[Dataset excerpts]
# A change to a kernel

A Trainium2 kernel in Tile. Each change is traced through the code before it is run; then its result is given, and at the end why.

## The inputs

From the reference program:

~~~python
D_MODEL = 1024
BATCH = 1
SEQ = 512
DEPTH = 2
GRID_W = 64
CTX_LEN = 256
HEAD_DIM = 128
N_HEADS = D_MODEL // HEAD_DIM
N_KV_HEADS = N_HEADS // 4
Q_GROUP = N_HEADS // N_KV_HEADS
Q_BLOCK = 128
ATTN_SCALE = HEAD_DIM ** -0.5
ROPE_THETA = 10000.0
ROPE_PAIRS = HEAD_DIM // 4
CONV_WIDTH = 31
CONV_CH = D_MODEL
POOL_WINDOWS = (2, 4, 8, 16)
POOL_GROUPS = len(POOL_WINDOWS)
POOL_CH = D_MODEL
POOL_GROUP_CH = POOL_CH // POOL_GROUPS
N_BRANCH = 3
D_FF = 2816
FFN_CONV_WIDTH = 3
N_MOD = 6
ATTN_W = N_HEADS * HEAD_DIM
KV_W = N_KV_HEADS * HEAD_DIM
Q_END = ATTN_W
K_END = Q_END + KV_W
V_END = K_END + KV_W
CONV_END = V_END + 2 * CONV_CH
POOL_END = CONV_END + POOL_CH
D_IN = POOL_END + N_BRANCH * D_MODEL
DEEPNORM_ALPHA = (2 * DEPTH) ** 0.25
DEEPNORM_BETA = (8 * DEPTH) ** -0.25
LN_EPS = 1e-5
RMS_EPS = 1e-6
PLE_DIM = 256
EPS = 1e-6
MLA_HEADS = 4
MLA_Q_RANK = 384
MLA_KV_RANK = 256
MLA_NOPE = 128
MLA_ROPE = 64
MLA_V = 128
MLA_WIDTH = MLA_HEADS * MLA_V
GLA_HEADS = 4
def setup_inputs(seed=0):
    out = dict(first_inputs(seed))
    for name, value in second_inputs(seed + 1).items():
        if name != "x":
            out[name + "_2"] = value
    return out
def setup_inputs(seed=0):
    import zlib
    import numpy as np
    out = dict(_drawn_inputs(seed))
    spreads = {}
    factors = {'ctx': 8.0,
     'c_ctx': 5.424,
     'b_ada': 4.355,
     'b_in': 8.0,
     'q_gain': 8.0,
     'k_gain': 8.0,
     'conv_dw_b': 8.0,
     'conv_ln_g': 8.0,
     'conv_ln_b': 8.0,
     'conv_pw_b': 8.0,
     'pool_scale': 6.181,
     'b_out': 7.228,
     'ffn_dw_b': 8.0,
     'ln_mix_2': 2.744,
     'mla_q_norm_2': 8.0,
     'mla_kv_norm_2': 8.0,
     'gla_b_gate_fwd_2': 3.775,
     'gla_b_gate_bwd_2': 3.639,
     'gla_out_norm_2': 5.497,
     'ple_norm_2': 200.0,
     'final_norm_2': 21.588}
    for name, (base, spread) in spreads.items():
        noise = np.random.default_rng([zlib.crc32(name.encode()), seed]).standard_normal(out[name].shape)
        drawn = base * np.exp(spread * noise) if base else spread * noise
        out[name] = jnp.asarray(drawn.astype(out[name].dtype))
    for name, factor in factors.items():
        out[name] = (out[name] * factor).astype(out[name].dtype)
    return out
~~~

==

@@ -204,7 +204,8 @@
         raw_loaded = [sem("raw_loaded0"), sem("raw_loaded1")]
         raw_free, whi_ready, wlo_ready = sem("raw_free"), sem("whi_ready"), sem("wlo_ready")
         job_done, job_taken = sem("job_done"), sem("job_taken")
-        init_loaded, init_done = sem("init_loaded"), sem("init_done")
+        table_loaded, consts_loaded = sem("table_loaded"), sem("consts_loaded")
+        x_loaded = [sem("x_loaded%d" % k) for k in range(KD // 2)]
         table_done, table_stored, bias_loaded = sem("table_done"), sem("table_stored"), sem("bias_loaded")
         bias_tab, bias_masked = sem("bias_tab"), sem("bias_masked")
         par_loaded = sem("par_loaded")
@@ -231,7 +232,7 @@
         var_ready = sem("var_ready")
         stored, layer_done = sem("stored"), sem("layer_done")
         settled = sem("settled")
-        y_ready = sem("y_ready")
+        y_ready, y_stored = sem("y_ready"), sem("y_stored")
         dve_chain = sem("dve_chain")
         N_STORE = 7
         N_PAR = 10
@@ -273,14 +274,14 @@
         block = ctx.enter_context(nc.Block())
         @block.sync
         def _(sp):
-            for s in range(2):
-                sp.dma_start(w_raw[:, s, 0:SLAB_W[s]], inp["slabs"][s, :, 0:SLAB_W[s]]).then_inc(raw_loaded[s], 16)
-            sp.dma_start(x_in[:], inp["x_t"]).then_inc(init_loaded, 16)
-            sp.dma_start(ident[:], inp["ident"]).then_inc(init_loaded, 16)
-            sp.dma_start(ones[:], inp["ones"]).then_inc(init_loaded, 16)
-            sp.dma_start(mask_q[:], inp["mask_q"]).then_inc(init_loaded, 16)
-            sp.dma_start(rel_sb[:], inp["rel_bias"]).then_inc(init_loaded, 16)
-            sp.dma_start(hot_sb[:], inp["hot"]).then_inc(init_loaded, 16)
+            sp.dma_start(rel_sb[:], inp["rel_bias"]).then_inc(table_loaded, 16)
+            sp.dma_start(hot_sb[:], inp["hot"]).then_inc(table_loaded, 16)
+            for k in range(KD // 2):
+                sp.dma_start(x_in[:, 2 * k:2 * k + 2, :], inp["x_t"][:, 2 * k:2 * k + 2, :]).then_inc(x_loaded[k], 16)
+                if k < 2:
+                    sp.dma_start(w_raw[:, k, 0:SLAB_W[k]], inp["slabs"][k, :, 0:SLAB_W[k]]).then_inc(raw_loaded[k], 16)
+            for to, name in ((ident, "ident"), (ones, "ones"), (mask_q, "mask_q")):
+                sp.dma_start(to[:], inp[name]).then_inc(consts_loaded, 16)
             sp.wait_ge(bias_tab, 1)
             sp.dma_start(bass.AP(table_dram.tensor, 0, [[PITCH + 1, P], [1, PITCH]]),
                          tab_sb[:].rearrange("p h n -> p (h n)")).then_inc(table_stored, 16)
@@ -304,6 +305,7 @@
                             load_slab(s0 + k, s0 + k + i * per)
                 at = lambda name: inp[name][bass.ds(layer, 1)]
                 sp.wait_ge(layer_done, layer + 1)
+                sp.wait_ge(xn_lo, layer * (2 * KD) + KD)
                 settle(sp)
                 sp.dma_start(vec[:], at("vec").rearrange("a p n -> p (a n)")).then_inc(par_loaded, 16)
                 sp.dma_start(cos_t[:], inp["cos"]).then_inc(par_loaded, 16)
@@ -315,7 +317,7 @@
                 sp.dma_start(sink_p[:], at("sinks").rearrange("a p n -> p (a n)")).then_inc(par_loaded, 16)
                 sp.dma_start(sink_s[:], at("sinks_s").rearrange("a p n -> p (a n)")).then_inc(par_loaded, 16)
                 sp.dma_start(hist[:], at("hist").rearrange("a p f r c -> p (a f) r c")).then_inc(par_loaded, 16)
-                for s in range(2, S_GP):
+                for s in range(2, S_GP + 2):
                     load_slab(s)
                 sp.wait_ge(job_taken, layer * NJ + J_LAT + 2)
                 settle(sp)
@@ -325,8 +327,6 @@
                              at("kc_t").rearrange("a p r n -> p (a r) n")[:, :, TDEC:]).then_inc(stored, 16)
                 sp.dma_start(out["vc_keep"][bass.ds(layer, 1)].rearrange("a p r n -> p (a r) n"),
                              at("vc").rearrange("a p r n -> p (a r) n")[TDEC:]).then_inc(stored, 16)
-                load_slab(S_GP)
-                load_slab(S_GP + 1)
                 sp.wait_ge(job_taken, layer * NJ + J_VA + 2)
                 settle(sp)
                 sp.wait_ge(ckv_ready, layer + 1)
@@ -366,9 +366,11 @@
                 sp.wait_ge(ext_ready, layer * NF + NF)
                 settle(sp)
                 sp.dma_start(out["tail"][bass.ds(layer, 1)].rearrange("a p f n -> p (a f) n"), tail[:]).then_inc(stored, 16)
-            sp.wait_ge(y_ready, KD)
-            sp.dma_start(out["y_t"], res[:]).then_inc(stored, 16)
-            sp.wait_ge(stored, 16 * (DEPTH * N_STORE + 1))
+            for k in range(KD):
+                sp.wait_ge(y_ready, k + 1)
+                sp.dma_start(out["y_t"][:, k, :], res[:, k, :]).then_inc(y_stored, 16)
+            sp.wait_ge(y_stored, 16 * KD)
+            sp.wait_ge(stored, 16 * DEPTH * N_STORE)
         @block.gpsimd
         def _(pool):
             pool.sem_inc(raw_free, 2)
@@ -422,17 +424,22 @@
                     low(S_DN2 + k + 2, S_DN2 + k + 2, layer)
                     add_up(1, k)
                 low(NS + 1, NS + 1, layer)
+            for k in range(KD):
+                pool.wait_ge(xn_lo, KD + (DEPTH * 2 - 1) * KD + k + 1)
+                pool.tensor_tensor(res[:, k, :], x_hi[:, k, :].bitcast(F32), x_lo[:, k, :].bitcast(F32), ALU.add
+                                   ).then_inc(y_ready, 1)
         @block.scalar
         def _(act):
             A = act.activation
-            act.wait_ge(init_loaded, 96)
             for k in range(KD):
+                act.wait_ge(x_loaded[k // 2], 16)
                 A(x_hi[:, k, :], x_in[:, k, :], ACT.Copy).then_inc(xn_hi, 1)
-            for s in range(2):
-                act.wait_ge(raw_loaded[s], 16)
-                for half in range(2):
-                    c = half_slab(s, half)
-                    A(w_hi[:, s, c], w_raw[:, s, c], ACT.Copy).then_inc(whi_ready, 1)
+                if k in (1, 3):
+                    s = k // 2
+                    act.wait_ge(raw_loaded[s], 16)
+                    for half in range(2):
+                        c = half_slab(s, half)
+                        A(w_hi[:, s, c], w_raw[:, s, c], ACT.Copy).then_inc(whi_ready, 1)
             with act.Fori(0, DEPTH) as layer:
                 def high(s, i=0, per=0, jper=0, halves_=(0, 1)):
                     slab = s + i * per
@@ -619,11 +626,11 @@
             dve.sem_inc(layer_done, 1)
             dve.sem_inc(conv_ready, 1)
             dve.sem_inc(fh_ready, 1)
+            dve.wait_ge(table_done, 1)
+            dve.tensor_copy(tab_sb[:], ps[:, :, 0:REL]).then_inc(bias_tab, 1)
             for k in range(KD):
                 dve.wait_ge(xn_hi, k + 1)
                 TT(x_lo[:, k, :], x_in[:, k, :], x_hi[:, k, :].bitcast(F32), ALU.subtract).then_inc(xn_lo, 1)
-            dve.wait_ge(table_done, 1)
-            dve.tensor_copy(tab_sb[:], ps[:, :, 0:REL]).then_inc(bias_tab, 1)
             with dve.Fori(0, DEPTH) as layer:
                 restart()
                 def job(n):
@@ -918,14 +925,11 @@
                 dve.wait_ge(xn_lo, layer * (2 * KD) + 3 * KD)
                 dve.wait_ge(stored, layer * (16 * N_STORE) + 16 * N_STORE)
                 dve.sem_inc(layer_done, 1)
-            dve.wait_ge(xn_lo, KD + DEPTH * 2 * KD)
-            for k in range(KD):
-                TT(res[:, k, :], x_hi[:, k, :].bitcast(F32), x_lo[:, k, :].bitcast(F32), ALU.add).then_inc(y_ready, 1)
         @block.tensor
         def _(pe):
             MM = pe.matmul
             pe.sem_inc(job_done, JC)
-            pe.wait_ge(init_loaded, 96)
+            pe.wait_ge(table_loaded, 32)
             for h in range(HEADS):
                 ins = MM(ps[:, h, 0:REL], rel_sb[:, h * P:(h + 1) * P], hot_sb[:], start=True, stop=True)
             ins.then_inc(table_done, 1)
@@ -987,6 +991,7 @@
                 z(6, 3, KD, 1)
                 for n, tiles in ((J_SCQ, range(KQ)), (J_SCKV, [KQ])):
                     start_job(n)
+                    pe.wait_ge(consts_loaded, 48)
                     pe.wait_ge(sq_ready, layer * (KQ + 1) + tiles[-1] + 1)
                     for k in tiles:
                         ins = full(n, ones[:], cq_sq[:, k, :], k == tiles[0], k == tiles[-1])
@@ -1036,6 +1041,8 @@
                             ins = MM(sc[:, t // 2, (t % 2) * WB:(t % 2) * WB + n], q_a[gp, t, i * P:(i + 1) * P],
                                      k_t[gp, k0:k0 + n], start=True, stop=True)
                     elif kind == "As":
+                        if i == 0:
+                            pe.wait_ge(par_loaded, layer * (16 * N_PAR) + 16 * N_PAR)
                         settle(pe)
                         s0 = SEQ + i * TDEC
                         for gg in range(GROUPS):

> [Activity] Copy each line of the entries in which the string "bitcast" is found.

> [Written response]
+                pool.tensor_tensor(res[:, k, :], x_hi[:, k, :].bitcast(F32), x_lo[:, k, :].bitcast(F32), ALU.add
                 TT(x_lo[:, k, :], x_in[:, k, :], x_hi[:, k, :].bitcast(F32), ALU.subtract).then_inc(xn_lo, 1)
-                TT(res[:, k, :], x_hi[:, k, :].bitcast(F32), x_lo[:, k, :].bitcast(F32), ALU.add).then_inc(y_ready, 1)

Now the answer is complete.